● **Entries supplied**:
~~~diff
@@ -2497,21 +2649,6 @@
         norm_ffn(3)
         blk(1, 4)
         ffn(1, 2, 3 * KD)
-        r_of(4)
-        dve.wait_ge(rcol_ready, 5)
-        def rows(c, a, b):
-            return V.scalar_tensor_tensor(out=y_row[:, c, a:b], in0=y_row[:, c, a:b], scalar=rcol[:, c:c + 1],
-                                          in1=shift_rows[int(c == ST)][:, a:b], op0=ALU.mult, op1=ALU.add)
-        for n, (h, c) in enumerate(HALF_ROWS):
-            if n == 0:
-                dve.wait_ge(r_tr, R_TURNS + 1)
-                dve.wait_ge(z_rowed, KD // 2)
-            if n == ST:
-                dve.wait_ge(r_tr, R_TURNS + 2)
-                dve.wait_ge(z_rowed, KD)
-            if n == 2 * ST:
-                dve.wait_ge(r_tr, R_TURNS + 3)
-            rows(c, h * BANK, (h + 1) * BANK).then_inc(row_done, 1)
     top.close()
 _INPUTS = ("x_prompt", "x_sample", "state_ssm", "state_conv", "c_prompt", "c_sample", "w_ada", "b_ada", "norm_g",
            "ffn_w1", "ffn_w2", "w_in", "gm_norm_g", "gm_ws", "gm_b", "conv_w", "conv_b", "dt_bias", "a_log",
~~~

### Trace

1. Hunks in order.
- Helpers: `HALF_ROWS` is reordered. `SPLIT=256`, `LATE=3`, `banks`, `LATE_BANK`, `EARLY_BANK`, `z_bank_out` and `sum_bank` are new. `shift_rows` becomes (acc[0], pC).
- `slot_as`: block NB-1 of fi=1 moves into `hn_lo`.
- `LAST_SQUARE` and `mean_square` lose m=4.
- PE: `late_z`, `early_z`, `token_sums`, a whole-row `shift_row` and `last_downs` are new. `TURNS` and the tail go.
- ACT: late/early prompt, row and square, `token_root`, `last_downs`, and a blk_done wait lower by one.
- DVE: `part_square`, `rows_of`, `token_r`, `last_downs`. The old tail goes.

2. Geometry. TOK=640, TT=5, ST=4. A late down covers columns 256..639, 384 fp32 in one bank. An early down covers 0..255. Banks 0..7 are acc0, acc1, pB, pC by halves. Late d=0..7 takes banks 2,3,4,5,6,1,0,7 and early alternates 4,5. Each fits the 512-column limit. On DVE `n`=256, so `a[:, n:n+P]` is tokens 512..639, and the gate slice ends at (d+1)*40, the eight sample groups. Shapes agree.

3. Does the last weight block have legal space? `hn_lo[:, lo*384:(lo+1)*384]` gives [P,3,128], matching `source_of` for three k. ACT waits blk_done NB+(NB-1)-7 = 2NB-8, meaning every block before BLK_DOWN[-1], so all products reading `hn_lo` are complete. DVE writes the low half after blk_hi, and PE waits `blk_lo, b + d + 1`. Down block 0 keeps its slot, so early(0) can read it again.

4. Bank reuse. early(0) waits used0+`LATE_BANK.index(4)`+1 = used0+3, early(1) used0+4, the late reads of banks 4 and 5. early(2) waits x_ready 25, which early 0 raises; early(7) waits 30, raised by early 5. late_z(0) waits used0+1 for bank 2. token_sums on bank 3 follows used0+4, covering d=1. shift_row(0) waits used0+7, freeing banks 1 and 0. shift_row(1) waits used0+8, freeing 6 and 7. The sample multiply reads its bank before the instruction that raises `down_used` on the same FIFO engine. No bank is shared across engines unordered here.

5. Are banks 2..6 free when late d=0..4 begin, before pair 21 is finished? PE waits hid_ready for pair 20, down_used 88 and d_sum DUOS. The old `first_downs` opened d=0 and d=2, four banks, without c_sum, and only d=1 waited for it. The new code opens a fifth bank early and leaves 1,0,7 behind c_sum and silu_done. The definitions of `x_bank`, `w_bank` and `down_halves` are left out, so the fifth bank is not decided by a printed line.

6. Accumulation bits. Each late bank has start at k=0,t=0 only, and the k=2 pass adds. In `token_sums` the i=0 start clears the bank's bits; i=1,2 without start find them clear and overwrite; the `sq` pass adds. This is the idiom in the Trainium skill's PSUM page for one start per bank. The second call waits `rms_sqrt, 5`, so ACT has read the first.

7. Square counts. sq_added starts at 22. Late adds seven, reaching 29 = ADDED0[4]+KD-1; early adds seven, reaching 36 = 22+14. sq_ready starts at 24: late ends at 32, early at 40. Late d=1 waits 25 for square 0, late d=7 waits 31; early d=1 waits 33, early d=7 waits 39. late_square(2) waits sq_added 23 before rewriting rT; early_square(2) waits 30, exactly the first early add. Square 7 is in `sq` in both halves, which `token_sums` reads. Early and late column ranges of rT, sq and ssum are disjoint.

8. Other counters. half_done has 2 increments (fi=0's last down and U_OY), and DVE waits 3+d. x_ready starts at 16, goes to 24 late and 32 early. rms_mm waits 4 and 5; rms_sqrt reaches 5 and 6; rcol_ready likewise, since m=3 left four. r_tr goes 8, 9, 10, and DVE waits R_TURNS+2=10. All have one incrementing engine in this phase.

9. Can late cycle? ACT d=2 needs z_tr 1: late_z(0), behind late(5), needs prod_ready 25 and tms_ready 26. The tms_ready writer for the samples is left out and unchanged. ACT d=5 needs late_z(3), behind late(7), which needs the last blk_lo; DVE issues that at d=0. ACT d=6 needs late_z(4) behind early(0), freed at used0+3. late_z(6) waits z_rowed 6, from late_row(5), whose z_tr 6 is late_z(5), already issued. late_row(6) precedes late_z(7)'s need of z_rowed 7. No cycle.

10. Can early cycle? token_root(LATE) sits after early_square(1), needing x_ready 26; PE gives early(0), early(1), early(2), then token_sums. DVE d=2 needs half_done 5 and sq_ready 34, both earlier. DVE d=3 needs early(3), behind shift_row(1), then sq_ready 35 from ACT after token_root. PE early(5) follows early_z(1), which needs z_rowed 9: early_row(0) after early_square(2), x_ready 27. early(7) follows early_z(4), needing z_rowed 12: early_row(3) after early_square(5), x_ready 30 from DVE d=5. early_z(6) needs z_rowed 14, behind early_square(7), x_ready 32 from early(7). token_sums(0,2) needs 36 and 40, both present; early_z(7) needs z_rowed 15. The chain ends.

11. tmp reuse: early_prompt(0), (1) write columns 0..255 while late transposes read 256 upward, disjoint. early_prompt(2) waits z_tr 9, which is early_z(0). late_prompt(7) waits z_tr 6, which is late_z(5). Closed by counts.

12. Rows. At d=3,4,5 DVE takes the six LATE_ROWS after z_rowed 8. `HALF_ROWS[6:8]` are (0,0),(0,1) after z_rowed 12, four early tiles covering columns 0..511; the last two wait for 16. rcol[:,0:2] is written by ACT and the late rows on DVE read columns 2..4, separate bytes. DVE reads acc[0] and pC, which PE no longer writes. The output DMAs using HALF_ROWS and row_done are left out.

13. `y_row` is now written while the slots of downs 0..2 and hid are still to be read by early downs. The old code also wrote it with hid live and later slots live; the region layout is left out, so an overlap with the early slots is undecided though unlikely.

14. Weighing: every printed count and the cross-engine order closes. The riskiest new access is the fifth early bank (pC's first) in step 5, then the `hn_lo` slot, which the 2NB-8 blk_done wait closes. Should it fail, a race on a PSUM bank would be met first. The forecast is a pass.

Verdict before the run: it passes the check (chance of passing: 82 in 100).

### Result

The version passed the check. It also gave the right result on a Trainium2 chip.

● **Task objective**:
Transcribe the records above exactly, beginning at the line that contains "the tail go." and ending with the line that contains "old tail goes.", both included, and nothing else.

● **Finished exercise**:
- PE: `late_z`, `early_z`, `token_sums`, a whole-row `shift_row` and `last_downs` are new. `TURNS` and the tail go.
- ACT: late/early prompt, row and square, `token_root`, `last_downs`, and a blk_done wait lower by one.
- DVE: `part_square`, `rows_of`, `token_r`, `last_downs`. The old tail goes.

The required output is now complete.